_RECORDS FOR THE TASK:_
-------

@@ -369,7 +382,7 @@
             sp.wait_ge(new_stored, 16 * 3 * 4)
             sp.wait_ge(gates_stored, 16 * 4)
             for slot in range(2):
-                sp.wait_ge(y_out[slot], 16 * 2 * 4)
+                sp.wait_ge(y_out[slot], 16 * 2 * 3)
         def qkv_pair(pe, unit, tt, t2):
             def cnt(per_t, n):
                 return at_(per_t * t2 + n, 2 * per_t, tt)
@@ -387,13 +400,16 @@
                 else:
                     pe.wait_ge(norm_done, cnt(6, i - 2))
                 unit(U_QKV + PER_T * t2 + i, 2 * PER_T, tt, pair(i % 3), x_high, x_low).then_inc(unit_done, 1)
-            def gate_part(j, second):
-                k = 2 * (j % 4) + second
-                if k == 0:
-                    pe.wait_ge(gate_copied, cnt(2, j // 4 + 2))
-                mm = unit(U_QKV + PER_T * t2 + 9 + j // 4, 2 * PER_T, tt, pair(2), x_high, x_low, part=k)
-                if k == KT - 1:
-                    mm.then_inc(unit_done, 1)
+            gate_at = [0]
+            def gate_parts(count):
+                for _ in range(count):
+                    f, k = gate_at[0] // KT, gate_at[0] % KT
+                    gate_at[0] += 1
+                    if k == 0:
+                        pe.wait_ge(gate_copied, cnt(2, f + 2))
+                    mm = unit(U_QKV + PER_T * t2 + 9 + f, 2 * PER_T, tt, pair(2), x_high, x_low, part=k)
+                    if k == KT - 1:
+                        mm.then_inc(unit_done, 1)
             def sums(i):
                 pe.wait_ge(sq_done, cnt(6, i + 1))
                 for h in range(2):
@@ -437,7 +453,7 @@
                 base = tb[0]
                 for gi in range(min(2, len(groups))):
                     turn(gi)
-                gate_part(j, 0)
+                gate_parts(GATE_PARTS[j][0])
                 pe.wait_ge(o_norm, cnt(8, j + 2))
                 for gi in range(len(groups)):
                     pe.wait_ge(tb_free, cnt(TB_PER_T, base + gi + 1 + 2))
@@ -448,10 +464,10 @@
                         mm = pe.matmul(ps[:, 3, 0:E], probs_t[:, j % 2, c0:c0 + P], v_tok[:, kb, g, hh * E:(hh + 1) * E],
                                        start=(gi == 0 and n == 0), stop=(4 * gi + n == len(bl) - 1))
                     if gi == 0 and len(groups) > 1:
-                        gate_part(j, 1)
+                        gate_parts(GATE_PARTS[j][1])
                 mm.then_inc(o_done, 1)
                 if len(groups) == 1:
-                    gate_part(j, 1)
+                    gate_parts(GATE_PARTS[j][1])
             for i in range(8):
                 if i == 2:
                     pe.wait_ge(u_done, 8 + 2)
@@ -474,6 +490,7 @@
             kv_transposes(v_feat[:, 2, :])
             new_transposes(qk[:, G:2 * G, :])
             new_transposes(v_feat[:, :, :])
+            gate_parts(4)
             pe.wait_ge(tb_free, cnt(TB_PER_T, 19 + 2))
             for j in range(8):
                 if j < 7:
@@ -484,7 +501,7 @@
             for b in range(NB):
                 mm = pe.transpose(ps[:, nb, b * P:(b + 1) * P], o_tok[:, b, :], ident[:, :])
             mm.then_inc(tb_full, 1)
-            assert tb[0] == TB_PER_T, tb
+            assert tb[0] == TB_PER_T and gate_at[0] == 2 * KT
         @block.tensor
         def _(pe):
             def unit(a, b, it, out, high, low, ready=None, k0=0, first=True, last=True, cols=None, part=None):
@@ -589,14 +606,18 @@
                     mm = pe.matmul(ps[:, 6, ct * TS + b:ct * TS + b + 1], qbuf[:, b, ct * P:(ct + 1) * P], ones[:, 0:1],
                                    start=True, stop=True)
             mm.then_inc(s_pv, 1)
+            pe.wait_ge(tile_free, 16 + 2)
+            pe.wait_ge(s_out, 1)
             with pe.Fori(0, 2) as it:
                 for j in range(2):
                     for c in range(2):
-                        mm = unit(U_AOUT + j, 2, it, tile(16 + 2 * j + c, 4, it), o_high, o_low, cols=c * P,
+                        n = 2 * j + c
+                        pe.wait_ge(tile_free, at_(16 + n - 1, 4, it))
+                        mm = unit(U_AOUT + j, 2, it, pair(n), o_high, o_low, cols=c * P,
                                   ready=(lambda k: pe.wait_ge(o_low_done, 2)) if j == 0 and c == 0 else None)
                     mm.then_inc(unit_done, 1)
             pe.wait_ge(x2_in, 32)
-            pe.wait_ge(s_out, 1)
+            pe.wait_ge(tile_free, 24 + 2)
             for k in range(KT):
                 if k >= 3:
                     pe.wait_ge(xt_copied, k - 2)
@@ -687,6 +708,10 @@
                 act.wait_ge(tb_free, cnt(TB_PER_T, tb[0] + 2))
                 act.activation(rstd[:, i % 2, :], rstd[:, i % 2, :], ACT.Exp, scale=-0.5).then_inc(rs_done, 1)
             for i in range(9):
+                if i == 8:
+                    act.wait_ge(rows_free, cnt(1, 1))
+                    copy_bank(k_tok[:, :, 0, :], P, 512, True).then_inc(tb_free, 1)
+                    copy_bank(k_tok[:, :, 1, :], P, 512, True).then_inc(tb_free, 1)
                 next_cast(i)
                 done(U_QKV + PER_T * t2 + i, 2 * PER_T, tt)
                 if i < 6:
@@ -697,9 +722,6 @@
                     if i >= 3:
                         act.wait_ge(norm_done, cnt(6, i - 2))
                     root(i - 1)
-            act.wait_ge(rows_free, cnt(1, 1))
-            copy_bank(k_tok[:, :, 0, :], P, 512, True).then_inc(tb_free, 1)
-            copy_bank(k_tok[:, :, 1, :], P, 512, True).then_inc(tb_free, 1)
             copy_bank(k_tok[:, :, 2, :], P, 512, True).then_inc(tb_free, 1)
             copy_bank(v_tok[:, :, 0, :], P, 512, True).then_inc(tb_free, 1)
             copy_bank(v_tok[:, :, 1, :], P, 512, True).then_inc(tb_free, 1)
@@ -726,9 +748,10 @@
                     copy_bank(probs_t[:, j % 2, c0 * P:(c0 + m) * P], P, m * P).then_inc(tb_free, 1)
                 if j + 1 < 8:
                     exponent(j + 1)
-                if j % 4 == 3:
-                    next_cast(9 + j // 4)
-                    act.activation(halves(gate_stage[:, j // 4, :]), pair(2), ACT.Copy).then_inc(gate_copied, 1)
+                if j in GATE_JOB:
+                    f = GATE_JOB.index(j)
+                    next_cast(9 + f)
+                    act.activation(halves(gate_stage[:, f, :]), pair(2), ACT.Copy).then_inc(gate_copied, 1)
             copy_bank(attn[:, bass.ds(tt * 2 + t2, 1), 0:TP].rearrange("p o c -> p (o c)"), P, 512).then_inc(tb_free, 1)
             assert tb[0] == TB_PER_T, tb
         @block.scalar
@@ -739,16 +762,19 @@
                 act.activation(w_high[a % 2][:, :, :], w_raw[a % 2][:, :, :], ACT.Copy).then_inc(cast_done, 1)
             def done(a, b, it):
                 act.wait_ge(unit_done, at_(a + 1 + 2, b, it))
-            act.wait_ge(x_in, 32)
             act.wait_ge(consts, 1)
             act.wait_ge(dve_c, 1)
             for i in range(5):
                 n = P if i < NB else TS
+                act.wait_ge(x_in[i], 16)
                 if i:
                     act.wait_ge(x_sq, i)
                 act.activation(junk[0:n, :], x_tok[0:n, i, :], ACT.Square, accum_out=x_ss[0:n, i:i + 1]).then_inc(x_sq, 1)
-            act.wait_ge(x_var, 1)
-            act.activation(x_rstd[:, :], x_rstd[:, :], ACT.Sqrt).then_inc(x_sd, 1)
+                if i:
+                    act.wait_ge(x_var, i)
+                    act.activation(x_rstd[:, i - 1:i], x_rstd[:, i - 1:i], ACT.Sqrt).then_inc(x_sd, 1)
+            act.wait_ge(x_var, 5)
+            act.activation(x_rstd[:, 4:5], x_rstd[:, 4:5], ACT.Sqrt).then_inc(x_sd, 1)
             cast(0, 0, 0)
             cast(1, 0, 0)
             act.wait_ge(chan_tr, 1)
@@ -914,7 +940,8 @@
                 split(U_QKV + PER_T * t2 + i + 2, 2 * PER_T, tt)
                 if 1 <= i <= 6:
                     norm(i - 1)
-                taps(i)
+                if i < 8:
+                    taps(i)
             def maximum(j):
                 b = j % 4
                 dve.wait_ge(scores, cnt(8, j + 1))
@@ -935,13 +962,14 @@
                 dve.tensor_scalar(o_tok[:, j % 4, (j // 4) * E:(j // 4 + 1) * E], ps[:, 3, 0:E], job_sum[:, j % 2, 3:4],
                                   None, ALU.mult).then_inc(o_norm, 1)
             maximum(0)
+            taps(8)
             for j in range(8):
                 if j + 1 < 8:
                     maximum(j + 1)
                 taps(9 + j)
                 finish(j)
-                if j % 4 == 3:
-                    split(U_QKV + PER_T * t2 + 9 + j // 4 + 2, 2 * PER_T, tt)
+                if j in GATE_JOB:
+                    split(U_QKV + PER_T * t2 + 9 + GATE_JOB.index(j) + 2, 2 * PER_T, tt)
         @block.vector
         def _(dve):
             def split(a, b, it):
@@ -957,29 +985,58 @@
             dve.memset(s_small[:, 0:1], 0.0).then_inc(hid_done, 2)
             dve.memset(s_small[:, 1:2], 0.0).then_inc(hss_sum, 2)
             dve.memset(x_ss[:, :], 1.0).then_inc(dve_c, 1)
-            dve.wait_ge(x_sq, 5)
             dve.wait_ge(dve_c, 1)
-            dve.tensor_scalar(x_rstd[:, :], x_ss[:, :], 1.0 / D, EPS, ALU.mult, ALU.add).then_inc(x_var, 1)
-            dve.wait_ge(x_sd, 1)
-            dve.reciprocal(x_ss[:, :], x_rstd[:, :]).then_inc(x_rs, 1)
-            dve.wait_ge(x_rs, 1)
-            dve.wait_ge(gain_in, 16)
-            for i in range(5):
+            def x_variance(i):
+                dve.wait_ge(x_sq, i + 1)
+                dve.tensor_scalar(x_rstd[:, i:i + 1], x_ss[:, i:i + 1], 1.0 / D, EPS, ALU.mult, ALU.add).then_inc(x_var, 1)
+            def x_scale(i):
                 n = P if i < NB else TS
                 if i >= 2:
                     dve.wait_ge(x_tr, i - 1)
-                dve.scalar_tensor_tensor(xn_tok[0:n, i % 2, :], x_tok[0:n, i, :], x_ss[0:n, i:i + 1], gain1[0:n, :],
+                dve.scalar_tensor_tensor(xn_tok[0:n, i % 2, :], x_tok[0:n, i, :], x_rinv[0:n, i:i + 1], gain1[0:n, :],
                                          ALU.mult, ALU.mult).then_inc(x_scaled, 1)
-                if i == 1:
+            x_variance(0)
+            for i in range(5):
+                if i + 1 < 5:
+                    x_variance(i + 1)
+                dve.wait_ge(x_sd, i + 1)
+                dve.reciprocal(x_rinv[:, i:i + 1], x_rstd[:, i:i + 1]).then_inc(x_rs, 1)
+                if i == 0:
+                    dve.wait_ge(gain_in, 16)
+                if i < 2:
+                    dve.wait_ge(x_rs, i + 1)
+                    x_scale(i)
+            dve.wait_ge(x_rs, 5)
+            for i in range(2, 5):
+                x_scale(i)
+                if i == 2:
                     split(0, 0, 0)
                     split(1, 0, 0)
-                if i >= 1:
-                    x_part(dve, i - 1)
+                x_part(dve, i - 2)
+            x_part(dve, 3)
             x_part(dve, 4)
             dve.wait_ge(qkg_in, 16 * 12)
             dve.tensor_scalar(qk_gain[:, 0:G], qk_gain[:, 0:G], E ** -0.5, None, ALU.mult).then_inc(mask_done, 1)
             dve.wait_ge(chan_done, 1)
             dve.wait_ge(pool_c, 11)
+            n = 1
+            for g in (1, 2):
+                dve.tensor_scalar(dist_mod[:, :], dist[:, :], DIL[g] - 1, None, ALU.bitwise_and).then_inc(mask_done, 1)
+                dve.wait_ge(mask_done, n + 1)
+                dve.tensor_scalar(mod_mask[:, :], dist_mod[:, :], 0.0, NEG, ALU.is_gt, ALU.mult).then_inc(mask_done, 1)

-------

_HOW TO COMPLETE THIS TASK:_
In the listing above, find the line with "split(1, 0, 0)" and the line with "dve.tensor_scalar(qk_gain[:, 0:G], qk_gain[:, 0:G], E"; set down exactly those two lines and every line between them, nothing more.

_ANSWER BELOW:_
                     split(1, 0, 0)
-                if i >= 1:
-                    x_part(dve, i - 1)
+                x_part(dve, i - 2)
+            x_part(dve, 3)
             x_part(dve, 4)
             dve.wait_ge(qkg_in, 16 * 12)
             dve.tensor_scalar(qk_gain[:, 0:G], qk_gain[:, 0:G], E ** -0.5, None, ALU.mult).then_inc(mask_done, 1)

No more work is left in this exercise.